------ Source data ------
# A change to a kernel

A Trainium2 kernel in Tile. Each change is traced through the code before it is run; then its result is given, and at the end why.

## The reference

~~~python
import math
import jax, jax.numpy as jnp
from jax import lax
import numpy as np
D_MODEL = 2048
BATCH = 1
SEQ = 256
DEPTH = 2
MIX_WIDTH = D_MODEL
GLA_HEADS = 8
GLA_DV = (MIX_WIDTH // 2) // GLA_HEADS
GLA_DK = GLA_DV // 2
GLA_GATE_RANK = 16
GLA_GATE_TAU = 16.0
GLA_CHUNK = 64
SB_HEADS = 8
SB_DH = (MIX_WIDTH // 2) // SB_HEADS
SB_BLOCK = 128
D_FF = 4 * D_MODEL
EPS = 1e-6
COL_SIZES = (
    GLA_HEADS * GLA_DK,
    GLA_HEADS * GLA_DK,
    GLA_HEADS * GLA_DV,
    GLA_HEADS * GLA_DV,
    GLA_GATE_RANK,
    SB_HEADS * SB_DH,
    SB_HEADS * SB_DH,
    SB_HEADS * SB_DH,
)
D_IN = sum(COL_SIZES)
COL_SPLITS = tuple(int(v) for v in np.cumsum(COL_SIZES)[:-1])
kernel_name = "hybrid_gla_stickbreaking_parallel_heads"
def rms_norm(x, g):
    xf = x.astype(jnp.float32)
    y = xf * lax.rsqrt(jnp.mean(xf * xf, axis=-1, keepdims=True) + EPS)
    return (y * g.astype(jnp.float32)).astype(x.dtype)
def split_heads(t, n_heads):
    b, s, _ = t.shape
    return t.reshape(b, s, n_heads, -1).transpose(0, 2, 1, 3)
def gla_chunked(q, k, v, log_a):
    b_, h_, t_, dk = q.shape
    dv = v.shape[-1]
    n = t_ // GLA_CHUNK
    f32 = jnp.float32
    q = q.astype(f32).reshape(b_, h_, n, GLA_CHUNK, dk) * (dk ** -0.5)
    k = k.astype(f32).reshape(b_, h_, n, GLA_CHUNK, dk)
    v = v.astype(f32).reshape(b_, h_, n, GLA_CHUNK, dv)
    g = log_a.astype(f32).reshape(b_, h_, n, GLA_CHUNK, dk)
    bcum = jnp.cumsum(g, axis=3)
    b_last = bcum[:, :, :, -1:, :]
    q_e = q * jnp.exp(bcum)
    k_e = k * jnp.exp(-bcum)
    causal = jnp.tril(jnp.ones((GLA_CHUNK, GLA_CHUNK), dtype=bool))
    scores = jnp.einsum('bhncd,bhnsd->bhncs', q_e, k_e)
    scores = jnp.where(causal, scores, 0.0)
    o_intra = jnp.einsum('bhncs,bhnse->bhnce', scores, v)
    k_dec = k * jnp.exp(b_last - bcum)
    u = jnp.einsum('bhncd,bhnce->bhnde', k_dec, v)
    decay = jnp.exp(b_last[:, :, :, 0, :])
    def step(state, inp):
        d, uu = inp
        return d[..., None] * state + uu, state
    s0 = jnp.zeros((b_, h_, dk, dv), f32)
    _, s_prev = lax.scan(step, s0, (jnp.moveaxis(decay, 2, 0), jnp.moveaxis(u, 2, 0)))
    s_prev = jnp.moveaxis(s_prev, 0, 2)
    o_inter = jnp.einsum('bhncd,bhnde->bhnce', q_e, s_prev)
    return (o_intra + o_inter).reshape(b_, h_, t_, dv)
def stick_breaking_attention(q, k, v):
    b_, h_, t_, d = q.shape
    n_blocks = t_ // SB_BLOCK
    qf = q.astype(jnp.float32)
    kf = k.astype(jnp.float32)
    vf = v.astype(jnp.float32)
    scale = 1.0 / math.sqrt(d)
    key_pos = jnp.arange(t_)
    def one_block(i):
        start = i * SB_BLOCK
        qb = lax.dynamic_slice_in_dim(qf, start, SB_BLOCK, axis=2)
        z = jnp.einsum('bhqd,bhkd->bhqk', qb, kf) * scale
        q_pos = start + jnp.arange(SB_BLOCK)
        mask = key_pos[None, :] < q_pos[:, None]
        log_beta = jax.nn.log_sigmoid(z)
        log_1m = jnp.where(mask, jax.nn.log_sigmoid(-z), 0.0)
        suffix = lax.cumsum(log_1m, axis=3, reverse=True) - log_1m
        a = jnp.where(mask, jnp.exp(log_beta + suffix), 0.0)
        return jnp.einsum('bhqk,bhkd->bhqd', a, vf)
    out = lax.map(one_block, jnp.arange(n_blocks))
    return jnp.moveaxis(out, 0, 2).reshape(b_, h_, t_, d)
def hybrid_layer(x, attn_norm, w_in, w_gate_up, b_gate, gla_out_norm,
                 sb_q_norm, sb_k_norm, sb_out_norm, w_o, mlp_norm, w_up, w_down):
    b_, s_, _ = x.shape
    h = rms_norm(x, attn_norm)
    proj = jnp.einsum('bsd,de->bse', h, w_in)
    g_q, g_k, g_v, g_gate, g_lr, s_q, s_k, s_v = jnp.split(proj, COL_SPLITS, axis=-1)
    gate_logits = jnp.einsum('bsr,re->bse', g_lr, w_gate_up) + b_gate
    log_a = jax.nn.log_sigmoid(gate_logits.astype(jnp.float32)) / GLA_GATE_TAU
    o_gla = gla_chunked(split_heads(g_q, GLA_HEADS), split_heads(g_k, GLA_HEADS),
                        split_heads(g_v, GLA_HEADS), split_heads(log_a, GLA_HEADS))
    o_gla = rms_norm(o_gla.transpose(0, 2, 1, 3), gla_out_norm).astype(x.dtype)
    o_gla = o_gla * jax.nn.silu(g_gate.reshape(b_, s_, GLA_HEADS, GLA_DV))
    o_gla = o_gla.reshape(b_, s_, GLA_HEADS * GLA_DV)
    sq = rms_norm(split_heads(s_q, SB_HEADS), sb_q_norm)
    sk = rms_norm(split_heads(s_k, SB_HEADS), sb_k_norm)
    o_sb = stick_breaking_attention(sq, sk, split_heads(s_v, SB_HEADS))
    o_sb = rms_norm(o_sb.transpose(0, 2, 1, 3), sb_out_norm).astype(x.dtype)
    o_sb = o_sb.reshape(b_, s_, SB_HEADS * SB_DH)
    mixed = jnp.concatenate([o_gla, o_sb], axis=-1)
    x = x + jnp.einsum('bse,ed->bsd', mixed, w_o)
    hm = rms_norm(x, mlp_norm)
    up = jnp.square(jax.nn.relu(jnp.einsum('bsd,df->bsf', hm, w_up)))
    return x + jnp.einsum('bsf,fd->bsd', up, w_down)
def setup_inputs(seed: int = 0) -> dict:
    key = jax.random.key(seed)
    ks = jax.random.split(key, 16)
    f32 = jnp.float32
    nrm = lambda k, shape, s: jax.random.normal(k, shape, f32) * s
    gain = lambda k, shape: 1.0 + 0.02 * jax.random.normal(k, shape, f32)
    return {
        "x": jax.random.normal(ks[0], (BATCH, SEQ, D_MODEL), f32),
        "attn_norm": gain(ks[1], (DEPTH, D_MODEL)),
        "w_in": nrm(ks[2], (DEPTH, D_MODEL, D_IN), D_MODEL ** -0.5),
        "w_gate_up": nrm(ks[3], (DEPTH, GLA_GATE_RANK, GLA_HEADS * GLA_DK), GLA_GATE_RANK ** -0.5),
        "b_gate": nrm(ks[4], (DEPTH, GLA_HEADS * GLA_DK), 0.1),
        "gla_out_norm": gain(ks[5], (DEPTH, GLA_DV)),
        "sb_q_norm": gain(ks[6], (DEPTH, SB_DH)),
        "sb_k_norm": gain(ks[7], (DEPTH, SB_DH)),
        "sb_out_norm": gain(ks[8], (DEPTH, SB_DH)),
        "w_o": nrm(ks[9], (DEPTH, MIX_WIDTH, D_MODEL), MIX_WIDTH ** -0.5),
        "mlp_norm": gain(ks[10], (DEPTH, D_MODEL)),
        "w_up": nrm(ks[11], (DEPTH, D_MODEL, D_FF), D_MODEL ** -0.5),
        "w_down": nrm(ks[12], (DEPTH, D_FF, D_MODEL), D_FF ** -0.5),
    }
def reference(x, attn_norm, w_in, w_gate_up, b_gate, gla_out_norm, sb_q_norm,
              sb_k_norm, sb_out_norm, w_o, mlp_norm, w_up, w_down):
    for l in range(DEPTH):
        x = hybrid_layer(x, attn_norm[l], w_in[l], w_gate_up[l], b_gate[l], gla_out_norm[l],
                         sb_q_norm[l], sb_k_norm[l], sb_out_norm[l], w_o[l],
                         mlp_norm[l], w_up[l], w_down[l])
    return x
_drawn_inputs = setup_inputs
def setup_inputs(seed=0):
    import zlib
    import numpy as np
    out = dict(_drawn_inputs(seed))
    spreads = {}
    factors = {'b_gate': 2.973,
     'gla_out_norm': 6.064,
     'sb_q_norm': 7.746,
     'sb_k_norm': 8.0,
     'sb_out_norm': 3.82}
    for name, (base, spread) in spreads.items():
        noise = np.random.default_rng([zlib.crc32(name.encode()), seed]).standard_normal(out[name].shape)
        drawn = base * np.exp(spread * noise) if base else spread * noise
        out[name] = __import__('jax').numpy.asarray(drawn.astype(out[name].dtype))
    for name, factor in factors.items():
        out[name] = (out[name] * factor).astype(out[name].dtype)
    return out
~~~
------
Work to complete: Each line in the data that has the word "decay" counts once; state how many such lines there are, without comment.

Written answer: 2